Excerpted records:

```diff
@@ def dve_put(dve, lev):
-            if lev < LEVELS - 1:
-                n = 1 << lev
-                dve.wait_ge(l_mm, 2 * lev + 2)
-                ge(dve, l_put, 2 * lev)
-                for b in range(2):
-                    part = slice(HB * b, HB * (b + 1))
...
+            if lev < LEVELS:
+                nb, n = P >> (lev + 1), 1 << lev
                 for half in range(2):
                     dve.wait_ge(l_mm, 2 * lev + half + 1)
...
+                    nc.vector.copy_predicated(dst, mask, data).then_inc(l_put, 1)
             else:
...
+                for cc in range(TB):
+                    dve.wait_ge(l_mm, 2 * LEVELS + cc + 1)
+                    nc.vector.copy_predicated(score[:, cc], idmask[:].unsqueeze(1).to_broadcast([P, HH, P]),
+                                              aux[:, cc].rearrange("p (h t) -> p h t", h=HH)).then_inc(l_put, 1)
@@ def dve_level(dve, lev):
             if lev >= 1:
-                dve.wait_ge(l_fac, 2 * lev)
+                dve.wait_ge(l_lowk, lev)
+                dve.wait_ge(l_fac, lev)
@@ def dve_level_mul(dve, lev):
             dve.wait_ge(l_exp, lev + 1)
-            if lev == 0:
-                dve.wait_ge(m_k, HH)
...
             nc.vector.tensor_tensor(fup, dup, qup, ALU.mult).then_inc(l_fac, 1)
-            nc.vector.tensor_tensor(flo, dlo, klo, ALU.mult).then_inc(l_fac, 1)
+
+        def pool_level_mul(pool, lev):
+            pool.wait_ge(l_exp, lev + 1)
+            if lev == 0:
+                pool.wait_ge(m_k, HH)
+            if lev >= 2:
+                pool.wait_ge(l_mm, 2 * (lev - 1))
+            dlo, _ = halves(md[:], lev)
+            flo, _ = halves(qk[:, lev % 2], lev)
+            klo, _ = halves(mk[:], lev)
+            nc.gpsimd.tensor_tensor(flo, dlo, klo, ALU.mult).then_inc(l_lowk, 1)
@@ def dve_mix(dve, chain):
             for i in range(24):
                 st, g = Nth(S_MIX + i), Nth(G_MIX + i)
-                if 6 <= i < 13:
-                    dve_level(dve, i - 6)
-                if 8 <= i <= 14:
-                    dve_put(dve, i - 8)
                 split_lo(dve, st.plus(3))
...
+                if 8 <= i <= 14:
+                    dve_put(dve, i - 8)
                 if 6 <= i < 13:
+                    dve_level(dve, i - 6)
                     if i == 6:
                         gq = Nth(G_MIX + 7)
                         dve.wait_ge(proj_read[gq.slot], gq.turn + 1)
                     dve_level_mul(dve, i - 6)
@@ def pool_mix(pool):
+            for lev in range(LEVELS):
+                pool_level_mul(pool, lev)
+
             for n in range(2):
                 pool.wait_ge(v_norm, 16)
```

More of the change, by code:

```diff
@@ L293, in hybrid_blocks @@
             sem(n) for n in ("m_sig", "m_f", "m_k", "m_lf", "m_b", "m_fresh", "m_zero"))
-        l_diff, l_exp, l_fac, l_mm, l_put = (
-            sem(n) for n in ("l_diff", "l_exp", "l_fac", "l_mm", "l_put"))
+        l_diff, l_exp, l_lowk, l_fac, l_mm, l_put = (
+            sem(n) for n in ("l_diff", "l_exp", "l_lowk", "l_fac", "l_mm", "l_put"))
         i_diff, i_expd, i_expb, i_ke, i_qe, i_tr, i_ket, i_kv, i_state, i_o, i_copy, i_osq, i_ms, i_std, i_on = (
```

Try it: Restate all of the lines in the material exactly as they are.

Response below:
```diff
@@ def dve_put(dve, lev):
-            if lev < LEVELS - 1:
-                n = 1 << lev
-                dve.wait_ge(l_mm, 2 * lev + 2)
-                ge(dve, l_put, 2 * lev)
-                for b in range(2):
-                    part = slice(HB * b, HB * (b + 1))
...
+            if lev < LEVELS:
+                nb, n = P >> (lev + 1), 1 << lev
                 for half in range(2):
                     dve.wait_ge(l_mm, 2 * lev + half + 1)
...
+                    nc.vector.copy_predicated(dst, mask, data).then_inc(l_put, 1)
             else:
...
+                for cc in range(TB):
+                    dve.wait_ge(l_mm, 2 * LEVELS + cc + 1)
+                    nc.vector.copy_predicated(score[:, cc], idmask[:].unsqueeze(1).to_broadcast([P, HH, P]),
+                                              aux[:, cc].rearrange("p (h t) -> p h t", h=HH)).then_inc(l_put, 1)
@@ def dve_level(dve, lev):
             if lev >= 1:
-                dve.wait_ge(l_fac, 2 * lev)
+                dve.wait_ge(l_lowk, lev)
+                dve.wait_ge(l_fac, lev)
@@ def dve_level_mul(dve, lev):
             dve.wait_ge(l_exp, lev + 1)
-            if lev == 0:
-                dve.wait_ge(m_k, HH)
...
             nc.vector.tensor_tensor(fup, dup, qup, ALU.mult).then_inc(l_fac, 1)
-            nc.vector.tensor_tensor(flo, dlo, klo, ALU.mult).then_inc(l_fac, 1)
+
+        def pool_level_mul(pool, lev):
+            pool.wait_ge(l_exp, lev + 1)
+            if lev == 0:
+                pool.wait_ge(m_k, HH)
+            if lev >= 2:
+                pool.wait_ge(l_mm, 2 * (lev - 1))
+            dlo, _ = halves(md[:], lev)
+            flo, _ = halves(qk[:, lev % 2], lev)
+            klo, _ = halves(mk[:], lev)
+            nc.gpsimd.tensor_tensor(flo, dlo, klo, ALU.mult).then_inc(l_lowk, 1)
@@ def dve_mix(dve, chain):
             for i in range(24):
                 st, g = Nth(S_MIX + i), Nth(G_MIX + i)
-                if 6 <= i < 13:
-                    dve_level(dve, i - 6)
-                if 8 <= i <= 14:
-                    dve_put(dve, i - 8)
                 split_lo(dve, st.plus(3))
...
+                if 8 <= i <= 14:
+                    dve_put(dve, i - 8)
                 if 6 <= i < 13:
+                    dve_level(dve, i - 6)
                     if i == 6:
                         gq = Nth(G_MIX + 7)
                         dve.wait_ge(proj_read[gq.slot], gq.turn + 1)
                     dve_level_mul(dve, i - 6)
@@ def pool_mix(pool):
+            for lev in range(LEVELS):
+                pool_level_mul(pool, lev)
+
             for n in range(2):
                 pool.wait_ge(v_norm, 16)
```

More of the change, by code:

```diff
@@ L293, in hybrid_blocks @@
             sem(n) for n in ("m_sig", "m_f", "m_k", "m_lf", "m_b", "m_fresh", "m_zero"))
-        l_diff, l_exp, l_fac, l_mm, l_put = (
-            sem(n) for n in ("l_diff", "l_exp", "l_fac", "l_mm", "l_put"))
+        l_diff, l_exp, l_lowk, l_fac, l_mm, l_put = (
+            sem(n) for n in ("l_diff", "l_exp", "l_lowk", "l_fac", "l_mm", "l_put"))
         i_diff, i_expd, i_expb, i_ke, i_qe, i_tr, i_ket, i_kv, i_state, i_o, i_copy, i_osq, i_ms, i_std, i_on = (
```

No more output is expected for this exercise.